(Records from a dataset)
:::::

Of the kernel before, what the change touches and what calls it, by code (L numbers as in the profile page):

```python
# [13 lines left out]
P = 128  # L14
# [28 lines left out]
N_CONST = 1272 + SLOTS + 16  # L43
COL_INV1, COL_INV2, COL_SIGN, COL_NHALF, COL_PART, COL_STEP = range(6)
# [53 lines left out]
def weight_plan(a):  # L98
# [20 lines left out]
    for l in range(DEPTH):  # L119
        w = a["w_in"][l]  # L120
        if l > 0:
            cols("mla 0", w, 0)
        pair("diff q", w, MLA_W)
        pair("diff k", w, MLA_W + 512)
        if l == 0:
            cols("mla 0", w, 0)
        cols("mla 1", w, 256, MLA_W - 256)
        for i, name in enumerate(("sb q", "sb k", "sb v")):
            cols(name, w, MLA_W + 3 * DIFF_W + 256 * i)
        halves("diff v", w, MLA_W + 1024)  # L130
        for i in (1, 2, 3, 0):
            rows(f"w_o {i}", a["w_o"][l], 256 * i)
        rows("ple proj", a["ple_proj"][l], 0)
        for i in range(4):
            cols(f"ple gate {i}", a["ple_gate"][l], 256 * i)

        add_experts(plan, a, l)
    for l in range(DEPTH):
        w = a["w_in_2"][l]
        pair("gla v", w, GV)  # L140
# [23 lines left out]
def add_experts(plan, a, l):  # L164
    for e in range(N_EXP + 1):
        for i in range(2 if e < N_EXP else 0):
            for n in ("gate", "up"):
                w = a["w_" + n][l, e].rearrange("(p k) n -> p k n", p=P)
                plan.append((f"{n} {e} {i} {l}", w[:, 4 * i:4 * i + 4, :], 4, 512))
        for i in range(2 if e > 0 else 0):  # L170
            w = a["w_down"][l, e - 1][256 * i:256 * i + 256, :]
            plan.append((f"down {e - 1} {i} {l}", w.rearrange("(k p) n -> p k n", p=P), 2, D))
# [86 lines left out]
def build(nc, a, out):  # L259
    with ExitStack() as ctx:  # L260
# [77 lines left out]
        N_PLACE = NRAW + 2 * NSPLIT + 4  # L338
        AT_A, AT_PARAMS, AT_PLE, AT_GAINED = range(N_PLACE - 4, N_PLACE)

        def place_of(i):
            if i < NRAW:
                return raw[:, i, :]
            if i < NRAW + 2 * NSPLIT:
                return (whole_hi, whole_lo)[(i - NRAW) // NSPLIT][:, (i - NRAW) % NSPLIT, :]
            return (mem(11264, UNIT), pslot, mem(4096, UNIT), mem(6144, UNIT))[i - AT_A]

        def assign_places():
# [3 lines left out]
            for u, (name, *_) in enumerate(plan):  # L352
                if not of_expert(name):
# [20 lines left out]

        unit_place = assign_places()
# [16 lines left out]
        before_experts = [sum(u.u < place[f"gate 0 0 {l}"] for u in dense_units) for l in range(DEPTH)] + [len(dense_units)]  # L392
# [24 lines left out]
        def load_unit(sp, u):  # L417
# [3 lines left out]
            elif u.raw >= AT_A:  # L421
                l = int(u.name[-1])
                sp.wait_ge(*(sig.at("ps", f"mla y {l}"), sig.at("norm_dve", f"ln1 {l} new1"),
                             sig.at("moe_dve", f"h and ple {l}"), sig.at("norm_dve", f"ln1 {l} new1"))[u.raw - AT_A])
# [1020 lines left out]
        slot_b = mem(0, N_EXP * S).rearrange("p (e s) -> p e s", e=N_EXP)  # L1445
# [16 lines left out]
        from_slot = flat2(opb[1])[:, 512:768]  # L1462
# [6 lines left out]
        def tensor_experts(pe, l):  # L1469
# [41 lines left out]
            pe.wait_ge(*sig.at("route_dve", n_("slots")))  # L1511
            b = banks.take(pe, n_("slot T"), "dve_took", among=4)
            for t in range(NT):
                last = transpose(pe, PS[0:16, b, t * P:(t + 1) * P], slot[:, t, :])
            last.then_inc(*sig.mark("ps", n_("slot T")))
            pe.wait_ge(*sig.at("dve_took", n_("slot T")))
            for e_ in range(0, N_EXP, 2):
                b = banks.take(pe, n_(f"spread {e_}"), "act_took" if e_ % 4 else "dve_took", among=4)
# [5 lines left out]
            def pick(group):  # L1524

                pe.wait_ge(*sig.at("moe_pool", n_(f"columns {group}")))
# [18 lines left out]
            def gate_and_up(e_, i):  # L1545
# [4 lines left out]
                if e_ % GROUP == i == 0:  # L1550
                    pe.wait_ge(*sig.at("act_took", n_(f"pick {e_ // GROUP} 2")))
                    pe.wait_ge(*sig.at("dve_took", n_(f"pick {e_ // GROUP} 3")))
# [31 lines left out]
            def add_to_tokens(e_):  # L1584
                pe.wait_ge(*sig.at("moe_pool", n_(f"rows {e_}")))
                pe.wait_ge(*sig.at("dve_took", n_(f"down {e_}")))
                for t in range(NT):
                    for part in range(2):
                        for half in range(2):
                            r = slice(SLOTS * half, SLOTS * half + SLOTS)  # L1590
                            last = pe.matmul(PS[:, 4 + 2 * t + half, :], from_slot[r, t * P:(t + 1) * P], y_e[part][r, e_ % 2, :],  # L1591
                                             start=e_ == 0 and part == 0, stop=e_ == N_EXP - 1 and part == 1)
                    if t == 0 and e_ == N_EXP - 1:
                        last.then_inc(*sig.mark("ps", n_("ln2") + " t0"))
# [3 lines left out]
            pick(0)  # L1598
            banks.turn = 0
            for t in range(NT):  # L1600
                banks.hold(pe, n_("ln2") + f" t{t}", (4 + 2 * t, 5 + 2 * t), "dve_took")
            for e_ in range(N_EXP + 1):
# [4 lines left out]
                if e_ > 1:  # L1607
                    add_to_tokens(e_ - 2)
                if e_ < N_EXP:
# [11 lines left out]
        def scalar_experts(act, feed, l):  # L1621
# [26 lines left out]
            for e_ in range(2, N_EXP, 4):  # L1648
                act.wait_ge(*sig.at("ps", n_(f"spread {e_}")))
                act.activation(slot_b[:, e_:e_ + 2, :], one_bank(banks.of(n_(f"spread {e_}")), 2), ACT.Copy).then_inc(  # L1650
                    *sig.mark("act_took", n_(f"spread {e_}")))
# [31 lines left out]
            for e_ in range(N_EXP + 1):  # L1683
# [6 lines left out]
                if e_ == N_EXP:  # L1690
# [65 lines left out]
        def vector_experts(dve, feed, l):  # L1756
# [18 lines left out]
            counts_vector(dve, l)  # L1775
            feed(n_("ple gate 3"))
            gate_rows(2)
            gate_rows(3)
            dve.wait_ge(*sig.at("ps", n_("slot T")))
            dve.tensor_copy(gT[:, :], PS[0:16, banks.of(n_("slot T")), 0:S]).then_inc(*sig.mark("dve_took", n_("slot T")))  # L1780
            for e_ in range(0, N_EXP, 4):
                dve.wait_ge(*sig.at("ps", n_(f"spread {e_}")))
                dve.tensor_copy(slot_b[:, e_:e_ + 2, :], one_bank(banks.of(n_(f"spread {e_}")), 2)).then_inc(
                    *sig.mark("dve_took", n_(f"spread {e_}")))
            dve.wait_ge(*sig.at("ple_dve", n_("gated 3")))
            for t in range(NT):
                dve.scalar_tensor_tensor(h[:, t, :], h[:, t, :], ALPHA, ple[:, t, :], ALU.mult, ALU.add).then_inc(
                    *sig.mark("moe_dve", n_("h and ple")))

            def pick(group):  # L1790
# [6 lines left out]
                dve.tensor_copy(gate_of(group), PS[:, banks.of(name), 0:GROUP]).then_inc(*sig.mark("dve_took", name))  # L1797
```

:::::

→ Task requirements: Nothing in the data may be omitted; transcribe it exactly.

→ Exercise response:
Of the kernel before, what the change touches and what calls it, by code (L numbers as in the profile page):

```python
# [13 lines left out]
P = 128  # L14
# [28 lines left out]
N_CONST = 1272 + SLOTS + 16  # L43
COL_INV1, COL_INV2, COL_SIGN, COL_NHALF, COL_PART, COL_STEP = range(6)
# [53 lines left out]
def weight_plan(a):  # L98
# [20 lines left out]
    for l in range(DEPTH):  # L119
        w = a["w_in"][l]  # L120
        if l > 0:
            cols("mla 0", w, 0)
        pair("diff q", w, MLA_W)
        pair("diff k", w, MLA_W + 512)
        if l == 0:
            cols("mla 0", w, 0)
        cols("mla 1", w, 256, MLA_W - 256)
        for i, name in enumerate(("sb q", "sb k", "sb v")):
            cols(name, w, MLA_W + 3 * DIFF_W + 256 * i)
        halves("diff v", w, MLA_W + 1024)  # L130
        for i in (1, 2, 3, 0):
            rows(f"w_o {i}", a["w_o"][l], 256 * i)
        rows("ple proj", a["ple_proj"][l], 0)
        for i in range(4):
            cols(f"ple gate {i}", a["ple_gate"][l], 256 * i)

        add_experts(plan, a, l)
    for l in range(DEPTH):
        w = a["w_in_2"][l]
        pair("gla v", w, GV)  # L140
# [23 lines left out]
def add_experts(plan, a, l):  # L164
    for e in range(N_EXP + 1):
        for i in range(2 if e < N_EXP else 0):
            for n in ("gate", "up"):
                w = a["w_" + n][l, e].rearrange("(p k) n -> p k n", p=P)
                plan.append((f"{n} {e} {i} {l}", w[:, 4 * i:4 * i + 4, :], 4, 512))
        for i in range(2 if e > 0 else 0):  # L170
            w = a["w_down"][l, e - 1][256 * i:256 * i + 256, :]
            plan.append((f"down {e - 1} {i} {l}", w.rearrange("(k p) n -> p k n", p=P), 2, D))
# [86 lines left out]
def build(nc, a, out):  # L259
    with ExitStack() as ctx:  # L260
# [77 lines left out]
        N_PLACE = NRAW + 2 * NSPLIT + 4  # L338
        AT_A, AT_PARAMS, AT_PLE, AT_GAINED = range(N_PLACE - 4, N_PLACE)

        def place_of(i):
            if i < NRAW:
                return raw[:, i, :]
            if i < NRAW + 2 * NSPLIT:
                return (whole_hi, whole_lo)[(i - NRAW) // NSPLIT][:, (i - NRAW) % NSPLIT, :]
            return (mem(11264, UNIT), pslot, mem(4096, UNIT), mem(6144, UNIT))[i - AT_A]

        def assign_places():
# [3 lines left out]
            for u, (name, *_) in enumerate(plan):  # L352
                if not of_expert(name):
# [20 lines left out]

        unit_place = assign_places()
# [16 lines left out]
        before_experts = [sum(u.u < place[f"gate 0 0 {l}"] for u in dense_units) for l in range(DEPTH)] + [len(dense_units)]  # L392
# [24 lines left out]
        def load_unit(sp, u):  # L417
# [3 lines left out]
            elif u.raw >= AT_A:  # L421
                l = int(u.name[-1])
                sp.wait_ge(*(sig.at("ps", f"mla y {l}"), sig.at("norm_dve", f"ln1 {l} new1"),
                             sig.at("moe_dve", f"h and ple {l}"), sig.at("norm_dve", f"ln1 {l} new1"))[u.raw - AT_A])
# [1020 lines left out]
        slot_b = mem(0, N_EXP * S).rearrange("p (e s) -> p e s", e=N_EXP)  # L1445
# [16 lines left out]
        from_slot = flat2(opb[1])[:, 512:768]  # L1462
# [6 lines left out]
        def tensor_experts(pe, l):  # L1469
# [41 lines left out]
            pe.wait_ge(*sig.at("route_dve", n_("slots")))  # L1511
            b = banks.take(pe, n_("slot T"), "dve_took", among=4)
            for t in range(NT):
                last = transpose(pe, PS[0:16, b, t * P:(t + 1) * P], slot[:, t, :])
            last.then_inc(*sig.mark("ps", n_("slot T")))
            pe.wait_ge(*sig.at("dve_took", n_("slot T")))
            for e_ in range(0, N_EXP, 2):
                b = banks.take(pe, n_(f"spread {e_}"), "act_took" if e_ % 4 else "dve_took", among=4)
# [5 lines left out]
            def pick(group):  # L1524

                pe.wait_ge(*sig.at("moe_pool", n_(f"columns {group}")))
# [18 lines left out]
            def gate_and_up(e_, i):  # L1545
# [4 lines left out]
                if e_ % GROUP == i == 0:  # L1550
                    pe.wait_ge(*sig.at("act_took", n_(f"pick {e_ // GROUP} 2")))
                    pe.wait_ge(*sig.at("dve_took", n_(f"pick {e_ // GROUP} 3")))
# [31 lines left out]
            def add_to_tokens(e_):  # L1584
                pe.wait_ge(*sig.at("moe_pool", n_(f"rows {e_}")))
                pe.wait_ge(*sig.at("dve_took", n_(f"down {e_}")))
                for t in range(NT):
                    for part in range(2):
                        for half in range(2):
                            r = slice(SLOTS * half, SLOTS * half + SLOTS)  # L1590
                            last = pe.matmul(PS[:, 4 + 2 * t + half, :], from_slot[r, t * P:(t + 1) * P], y_e[part][r, e_ % 2, :],  # L1591
                                             start=e_ == 0 and part == 0, stop=e_ == N_EXP - 1 and part == 1)
                    if t == 0 and e_ == N_EXP - 1:
                        last.then_inc(*sig.mark("ps", n_("ln2") + " t0"))
# [3 lines left out]
            pick(0)  # L1598
            banks.turn = 0
            for t in range(NT):  # L1600
                banks.hold(pe, n_("ln2") + f" t{t}", (4 + 2 * t, 5 + 2 * t), "dve_took")
            for e_ in range(N_EXP + 1):
# [4 lines left out]
                if e_ > 1:  # L1607
                    add_to_tokens(e_ - 2)
                if e_ < N_EXP:
# [11 lines left out]
        def scalar_experts(act, feed, l):  # L1621
# [26 lines left out]
            for e_ in range(2, N_EXP, 4):  # L1648
                act.wait_ge(*sig.at("ps", n_(f"spread {e_}")))
                act.activation(slot_b[:, e_:e_ + 2, :], one_bank(banks.of(n_(f"spread {e_}")), 2), ACT.Copy).then_inc(  # L1650
                    *sig.mark("act_took", n_(f"spread {e_}")))
# [31 lines left out]
            for e_ in range(N_EXP + 1):  # L1683
# [6 lines left out]
                if e_ == N_EXP:  # L1690
# [65 lines left out]
        def vector_experts(dve, feed, l):  # L1756
# [18 lines left out]
            counts_vector(dve, l)  # L1775
            feed(n_("ple gate 3"))
            gate_rows(2)
            gate_rows(3)
            dve.wait_ge(*sig.at("ps", n_("slot T")))
            dve.tensor_copy(gT[:, :], PS[0:16, banks.of(n_("slot T")), 0:S]).then_inc(*sig.mark("dve_took", n_("slot T")))  # L1780
            for e_ in range(0, N_EXP, 4):
                dve.wait_ge(*sig.at("ps", n_(f"spread {e_}")))
                dve.tensor_copy(slot_b[:, e_:e_ + 2, :], one_bank(banks.of(n_(f"spread {e_}")), 2)).then_inc(
                    *sig.mark("dve_took", n_(f"spread {e_}")))
            dve.wait_ge(*sig.at("ple_dve", n_("gated 3")))
            for t in range(NT):
                dve.scalar_tensor_tensor(h[:, t, :], h[:, t, :], ALPHA, ple[:, t, :], ALU.mult, ALU.add).then_inc(
                    *sig.mark("moe_dve", n_("h and ple")))

            def pick(group):  # L1790
# [6 lines left out]
                dve.tensor_copy(gate_of(group), PS[:, banks.of(name), 0:GROUP]).then_inc(*sig.mark("dve_took", name))  # L1797
```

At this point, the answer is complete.